____ RECORDS SHOWN

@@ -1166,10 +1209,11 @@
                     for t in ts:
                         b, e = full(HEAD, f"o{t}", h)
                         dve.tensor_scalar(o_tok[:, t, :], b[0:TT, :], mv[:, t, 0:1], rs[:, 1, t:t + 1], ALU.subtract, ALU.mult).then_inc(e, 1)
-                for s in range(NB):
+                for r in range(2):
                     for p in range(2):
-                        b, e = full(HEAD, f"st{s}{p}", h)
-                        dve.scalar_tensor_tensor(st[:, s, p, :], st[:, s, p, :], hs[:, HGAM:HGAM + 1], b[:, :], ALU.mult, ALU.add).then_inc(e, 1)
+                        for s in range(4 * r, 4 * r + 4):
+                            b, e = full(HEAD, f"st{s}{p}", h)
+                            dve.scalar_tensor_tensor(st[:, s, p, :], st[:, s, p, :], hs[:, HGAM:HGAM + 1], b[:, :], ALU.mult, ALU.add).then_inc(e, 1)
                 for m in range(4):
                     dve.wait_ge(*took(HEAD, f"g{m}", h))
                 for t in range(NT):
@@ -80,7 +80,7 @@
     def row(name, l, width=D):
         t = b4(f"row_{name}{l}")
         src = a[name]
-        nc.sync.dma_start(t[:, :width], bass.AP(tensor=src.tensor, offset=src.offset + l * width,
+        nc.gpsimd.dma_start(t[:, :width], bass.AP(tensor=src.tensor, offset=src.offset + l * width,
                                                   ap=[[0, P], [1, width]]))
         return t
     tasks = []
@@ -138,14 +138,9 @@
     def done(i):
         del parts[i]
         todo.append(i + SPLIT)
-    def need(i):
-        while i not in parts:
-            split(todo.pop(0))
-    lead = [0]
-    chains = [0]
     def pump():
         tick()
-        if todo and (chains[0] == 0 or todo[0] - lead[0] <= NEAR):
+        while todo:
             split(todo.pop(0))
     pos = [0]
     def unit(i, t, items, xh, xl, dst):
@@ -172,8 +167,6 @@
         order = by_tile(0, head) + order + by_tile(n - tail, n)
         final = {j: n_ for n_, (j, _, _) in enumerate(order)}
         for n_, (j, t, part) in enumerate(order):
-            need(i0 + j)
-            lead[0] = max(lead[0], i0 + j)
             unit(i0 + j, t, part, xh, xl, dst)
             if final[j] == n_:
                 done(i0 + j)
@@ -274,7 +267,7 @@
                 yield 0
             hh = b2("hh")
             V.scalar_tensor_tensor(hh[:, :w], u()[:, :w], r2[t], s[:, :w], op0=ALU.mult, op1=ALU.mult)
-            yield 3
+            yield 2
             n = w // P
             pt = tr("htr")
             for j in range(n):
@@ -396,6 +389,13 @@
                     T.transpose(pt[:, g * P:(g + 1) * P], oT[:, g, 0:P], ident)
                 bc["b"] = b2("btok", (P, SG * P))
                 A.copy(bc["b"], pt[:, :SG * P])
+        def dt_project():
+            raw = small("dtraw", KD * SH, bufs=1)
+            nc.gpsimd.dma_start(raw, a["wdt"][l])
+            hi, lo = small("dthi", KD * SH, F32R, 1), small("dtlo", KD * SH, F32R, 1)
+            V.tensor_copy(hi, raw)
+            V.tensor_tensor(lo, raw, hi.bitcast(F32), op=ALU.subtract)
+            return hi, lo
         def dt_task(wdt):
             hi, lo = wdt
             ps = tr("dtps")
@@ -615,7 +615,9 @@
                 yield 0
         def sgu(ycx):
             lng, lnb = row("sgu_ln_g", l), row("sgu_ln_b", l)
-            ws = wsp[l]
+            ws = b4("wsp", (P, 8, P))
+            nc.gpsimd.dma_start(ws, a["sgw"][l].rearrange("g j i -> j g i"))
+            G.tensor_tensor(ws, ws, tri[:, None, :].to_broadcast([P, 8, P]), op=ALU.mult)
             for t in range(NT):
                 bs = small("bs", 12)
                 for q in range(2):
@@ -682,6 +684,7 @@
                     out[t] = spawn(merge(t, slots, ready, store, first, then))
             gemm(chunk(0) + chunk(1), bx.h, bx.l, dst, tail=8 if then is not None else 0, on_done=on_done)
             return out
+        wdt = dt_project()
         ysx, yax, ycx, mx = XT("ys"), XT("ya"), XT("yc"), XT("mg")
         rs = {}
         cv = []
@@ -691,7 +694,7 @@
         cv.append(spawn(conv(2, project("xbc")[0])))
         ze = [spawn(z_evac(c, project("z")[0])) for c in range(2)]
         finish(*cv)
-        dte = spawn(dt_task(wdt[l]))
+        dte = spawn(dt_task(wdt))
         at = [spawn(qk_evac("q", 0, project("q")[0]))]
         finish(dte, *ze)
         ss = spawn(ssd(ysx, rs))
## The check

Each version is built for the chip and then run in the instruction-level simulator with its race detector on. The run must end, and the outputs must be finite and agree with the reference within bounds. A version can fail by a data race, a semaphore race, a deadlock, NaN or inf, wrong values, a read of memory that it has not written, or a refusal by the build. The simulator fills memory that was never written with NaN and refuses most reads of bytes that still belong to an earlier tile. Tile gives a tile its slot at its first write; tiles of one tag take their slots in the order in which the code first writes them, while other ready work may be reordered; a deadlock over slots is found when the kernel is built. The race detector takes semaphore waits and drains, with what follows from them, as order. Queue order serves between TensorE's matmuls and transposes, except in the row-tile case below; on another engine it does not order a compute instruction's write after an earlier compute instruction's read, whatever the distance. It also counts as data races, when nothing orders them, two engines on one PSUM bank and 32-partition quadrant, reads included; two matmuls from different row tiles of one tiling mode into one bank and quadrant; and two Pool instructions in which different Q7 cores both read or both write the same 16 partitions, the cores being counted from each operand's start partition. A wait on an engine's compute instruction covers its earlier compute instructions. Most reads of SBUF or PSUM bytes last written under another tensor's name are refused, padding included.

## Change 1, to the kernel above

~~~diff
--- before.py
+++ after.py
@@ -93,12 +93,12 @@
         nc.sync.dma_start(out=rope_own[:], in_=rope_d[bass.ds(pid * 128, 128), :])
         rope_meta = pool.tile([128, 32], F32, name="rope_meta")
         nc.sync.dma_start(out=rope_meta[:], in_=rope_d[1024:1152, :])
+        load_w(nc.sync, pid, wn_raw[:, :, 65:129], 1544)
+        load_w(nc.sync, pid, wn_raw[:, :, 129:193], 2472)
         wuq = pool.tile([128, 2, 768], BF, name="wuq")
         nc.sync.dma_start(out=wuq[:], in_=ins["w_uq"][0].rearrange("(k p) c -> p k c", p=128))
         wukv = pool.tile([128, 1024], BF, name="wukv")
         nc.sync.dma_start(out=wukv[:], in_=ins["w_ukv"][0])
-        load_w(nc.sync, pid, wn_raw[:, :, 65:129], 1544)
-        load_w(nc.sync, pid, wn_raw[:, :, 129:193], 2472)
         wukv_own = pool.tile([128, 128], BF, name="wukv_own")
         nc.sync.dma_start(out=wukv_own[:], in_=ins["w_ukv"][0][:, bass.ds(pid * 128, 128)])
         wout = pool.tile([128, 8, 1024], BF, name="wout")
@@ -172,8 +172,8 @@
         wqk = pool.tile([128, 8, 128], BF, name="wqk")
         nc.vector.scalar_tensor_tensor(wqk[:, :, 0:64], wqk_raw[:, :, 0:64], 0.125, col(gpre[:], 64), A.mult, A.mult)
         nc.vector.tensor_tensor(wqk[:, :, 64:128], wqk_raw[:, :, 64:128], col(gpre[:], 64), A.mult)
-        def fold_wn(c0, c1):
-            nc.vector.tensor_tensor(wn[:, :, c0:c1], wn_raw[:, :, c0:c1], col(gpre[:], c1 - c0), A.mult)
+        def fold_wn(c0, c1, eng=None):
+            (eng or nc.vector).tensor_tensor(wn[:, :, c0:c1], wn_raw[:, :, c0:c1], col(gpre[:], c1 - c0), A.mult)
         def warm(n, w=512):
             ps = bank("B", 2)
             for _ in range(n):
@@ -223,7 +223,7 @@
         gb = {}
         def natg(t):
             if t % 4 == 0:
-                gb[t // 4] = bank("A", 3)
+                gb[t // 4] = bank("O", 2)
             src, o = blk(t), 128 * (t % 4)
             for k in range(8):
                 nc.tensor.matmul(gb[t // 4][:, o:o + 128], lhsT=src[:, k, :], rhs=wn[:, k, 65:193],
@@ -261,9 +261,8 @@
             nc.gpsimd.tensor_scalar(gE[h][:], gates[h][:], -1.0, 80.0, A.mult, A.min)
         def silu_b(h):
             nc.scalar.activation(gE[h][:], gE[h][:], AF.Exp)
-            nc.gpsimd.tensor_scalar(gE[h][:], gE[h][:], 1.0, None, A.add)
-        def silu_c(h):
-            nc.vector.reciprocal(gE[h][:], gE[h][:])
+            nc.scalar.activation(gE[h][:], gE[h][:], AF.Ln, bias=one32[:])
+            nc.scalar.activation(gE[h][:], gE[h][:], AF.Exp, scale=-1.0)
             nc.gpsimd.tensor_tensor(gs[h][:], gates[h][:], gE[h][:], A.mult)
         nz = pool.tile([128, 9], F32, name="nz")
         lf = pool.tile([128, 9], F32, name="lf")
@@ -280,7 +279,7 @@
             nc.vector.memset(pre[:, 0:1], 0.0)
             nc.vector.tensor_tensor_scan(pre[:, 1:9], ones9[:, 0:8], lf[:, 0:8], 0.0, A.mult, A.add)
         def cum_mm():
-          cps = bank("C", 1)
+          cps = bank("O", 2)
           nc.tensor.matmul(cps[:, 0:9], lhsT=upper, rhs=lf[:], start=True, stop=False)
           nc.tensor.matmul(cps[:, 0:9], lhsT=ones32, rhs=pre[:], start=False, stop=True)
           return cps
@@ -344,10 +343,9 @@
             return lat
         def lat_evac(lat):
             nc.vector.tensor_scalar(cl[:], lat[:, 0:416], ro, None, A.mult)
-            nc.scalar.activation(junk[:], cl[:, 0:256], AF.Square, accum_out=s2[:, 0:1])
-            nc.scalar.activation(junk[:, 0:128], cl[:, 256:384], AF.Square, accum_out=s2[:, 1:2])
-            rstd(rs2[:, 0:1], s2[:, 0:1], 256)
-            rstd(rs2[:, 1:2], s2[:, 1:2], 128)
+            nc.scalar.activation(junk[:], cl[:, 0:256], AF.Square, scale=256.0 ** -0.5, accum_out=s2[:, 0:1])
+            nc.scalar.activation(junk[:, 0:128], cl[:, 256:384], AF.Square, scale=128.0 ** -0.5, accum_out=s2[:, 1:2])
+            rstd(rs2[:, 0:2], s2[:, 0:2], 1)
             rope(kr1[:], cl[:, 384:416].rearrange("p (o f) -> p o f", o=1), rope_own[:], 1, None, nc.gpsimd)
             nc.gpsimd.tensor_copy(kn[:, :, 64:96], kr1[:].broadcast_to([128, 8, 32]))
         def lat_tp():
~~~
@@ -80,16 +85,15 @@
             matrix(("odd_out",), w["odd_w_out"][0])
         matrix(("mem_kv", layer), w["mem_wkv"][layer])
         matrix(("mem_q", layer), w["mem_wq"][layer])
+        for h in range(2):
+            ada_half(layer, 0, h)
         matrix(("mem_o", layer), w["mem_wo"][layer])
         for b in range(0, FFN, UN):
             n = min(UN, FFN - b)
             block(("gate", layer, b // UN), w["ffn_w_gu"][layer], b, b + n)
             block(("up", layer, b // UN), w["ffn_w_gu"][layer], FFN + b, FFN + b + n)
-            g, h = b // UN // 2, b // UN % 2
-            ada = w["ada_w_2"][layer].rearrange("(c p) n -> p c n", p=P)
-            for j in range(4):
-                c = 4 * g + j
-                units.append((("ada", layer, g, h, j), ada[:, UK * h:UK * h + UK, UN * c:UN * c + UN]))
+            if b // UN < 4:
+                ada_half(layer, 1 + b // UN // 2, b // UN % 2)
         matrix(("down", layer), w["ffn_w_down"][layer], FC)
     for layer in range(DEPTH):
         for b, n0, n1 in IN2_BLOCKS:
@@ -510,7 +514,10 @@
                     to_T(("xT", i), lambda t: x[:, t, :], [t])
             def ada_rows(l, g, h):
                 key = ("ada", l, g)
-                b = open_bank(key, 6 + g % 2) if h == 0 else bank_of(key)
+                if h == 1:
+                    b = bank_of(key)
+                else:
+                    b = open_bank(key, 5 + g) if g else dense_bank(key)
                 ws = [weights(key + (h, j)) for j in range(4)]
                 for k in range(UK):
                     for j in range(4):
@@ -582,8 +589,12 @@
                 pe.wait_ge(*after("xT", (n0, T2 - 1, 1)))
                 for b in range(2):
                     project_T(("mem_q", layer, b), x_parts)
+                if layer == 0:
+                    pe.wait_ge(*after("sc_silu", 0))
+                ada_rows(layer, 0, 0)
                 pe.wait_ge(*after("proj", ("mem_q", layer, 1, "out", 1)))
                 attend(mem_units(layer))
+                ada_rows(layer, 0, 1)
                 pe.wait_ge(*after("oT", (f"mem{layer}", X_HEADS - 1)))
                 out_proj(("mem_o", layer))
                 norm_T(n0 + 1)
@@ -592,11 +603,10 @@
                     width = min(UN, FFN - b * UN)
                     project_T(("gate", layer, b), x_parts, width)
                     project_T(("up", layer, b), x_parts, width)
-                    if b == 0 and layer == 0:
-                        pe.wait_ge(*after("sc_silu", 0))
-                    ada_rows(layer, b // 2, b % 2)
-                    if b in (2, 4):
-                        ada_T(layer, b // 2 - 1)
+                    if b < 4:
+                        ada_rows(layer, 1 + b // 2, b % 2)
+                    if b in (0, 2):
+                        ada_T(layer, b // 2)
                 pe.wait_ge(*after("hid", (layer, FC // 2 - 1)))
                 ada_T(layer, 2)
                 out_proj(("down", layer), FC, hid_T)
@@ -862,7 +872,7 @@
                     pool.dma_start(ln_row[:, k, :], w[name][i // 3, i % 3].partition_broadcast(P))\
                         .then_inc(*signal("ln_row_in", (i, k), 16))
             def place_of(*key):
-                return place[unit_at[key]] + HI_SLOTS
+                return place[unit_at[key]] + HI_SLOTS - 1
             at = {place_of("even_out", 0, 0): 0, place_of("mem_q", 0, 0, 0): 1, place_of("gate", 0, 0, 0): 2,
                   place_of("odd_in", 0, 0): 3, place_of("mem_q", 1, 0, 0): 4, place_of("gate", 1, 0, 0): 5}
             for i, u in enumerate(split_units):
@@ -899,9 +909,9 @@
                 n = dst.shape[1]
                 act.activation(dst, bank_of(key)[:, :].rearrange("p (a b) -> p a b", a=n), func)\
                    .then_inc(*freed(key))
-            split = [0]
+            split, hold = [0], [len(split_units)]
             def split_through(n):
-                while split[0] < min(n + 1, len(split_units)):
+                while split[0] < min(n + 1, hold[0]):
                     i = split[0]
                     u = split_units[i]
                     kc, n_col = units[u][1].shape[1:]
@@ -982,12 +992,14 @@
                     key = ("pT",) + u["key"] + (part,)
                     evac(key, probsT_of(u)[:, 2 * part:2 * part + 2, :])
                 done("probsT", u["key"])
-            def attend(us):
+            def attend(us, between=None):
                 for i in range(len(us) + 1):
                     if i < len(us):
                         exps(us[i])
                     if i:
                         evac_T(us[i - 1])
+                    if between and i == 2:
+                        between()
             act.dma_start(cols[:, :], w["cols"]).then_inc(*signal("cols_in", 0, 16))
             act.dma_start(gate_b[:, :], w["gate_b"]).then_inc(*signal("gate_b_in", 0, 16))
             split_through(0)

________

EXERCISE REQUIREMENTS
Search the records above for "attend". Copy each line where it is found.

RESULT FOR THIS TASK
                 attend(mem_units(layer))
-            def attend(us):
+            def attend(us, between=None):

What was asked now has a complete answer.